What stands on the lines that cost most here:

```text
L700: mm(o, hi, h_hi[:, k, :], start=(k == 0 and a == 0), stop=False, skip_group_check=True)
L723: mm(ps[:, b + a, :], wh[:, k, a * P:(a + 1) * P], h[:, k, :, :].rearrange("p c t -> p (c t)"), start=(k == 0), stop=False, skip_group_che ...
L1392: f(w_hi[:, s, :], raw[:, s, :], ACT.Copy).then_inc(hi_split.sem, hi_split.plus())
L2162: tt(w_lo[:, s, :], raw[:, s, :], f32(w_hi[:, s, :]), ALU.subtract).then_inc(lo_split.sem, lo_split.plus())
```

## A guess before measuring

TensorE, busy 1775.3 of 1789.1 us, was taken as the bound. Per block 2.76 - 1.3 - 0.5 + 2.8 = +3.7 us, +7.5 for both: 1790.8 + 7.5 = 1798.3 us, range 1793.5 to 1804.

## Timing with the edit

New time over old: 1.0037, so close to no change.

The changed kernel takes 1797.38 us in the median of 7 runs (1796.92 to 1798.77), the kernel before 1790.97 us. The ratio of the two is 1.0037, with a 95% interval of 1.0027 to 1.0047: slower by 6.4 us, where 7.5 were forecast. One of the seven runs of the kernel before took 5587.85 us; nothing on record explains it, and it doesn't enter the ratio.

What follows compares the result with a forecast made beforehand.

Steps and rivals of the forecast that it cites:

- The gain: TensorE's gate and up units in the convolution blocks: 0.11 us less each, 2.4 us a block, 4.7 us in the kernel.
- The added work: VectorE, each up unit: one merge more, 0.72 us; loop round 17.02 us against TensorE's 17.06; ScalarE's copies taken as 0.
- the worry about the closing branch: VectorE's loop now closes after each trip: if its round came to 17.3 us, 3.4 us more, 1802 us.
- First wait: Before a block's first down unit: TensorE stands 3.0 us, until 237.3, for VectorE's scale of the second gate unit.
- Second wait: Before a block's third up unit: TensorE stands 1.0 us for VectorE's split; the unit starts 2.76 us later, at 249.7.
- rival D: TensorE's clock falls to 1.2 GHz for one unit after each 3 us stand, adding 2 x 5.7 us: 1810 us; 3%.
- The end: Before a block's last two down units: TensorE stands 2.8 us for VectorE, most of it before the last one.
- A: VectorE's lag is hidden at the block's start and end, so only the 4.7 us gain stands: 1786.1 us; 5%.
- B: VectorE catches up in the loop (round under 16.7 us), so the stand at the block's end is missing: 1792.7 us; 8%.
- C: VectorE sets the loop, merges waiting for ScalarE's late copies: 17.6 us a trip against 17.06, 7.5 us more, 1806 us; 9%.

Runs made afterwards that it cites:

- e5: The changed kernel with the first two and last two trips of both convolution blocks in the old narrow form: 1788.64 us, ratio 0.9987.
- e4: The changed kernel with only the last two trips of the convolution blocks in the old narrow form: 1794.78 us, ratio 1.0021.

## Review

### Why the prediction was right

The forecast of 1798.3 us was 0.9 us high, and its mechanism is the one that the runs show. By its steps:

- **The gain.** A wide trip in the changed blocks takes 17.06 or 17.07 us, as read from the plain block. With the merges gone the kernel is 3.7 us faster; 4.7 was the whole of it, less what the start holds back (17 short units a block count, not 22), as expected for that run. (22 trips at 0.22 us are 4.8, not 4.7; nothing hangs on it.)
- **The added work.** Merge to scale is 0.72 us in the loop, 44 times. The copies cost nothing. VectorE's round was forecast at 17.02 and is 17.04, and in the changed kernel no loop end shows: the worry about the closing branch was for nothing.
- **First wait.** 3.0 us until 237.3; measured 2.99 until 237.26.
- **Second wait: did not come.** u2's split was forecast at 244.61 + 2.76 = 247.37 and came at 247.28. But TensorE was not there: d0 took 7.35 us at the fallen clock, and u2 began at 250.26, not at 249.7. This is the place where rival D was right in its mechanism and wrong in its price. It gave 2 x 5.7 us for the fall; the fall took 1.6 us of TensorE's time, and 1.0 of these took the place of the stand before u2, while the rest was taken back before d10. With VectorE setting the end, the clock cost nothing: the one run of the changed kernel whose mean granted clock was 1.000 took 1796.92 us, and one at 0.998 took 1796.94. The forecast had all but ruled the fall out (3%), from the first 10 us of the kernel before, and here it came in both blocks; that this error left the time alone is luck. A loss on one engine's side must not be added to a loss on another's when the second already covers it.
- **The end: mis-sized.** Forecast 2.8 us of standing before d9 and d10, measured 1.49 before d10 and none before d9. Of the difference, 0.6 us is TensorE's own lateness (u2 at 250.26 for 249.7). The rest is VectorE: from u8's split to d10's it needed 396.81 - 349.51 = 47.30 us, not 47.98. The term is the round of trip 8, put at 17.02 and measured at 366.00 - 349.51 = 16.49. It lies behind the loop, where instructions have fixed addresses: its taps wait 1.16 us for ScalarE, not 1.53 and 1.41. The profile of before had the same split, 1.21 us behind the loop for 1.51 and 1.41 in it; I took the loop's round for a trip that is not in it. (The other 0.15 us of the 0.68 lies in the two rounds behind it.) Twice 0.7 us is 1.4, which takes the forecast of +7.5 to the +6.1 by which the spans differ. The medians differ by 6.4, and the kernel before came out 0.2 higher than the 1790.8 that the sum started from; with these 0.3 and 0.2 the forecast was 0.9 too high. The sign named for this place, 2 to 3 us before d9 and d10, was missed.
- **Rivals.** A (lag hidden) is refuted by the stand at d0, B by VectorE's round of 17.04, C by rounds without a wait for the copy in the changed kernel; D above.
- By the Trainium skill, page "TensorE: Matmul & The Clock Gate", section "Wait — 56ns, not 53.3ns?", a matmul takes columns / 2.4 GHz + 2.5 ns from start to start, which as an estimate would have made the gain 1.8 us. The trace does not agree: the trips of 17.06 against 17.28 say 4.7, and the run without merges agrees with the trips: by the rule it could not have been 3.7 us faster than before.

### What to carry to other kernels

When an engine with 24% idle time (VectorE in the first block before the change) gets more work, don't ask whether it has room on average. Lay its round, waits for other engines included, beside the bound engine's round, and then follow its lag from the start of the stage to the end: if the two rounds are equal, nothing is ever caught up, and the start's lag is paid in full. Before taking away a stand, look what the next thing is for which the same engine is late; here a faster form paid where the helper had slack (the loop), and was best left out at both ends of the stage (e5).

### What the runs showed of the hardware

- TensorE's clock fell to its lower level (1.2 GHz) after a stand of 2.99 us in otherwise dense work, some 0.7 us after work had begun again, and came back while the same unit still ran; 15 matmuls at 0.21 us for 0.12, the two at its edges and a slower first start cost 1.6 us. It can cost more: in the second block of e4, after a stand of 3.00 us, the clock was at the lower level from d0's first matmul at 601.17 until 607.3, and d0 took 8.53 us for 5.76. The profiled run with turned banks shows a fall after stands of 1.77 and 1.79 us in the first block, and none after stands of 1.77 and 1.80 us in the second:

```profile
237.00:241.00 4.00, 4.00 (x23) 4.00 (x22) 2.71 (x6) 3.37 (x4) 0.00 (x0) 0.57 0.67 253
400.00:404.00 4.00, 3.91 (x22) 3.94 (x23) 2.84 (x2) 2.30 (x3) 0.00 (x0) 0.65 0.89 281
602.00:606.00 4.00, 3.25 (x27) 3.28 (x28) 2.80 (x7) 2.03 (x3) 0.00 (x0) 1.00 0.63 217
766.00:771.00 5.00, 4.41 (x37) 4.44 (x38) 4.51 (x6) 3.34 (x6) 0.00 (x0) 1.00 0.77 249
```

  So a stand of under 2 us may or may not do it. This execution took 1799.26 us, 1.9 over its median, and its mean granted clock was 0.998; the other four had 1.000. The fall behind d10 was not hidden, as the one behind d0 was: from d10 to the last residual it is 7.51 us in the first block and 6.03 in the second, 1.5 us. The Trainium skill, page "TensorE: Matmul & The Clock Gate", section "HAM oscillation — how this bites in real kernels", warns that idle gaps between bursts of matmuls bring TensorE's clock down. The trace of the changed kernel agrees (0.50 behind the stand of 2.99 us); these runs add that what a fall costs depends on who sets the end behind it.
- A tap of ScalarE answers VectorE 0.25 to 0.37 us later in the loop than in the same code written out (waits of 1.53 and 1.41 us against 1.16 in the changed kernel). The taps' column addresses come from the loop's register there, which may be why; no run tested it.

### GOAL OF THE EXERCISE
What lines above contain "each"? Copy them out.

### RESULT FOR THIS TASK
- The gain: TensorE's gate and up units in the convolution blocks: 0.11 us less each, 2.4 us a block, 4.7 us in the kernel.
- The added work: VectorE, each up unit: one merge more, 0.72 us; loop round 17.02 us against TensorE's 17.06; ScalarE's copies taken as 0.
- the worry about the closing branch: VectorE's loop now closes after each trip: if its round came to 17.3 us, 3.4 us more, 1802 us.
- rival D: TensorE's clock falls to 1.2 GHz for one unit after each 3 us stand, adding 2 x 5.7 us: 1810 us; 3%.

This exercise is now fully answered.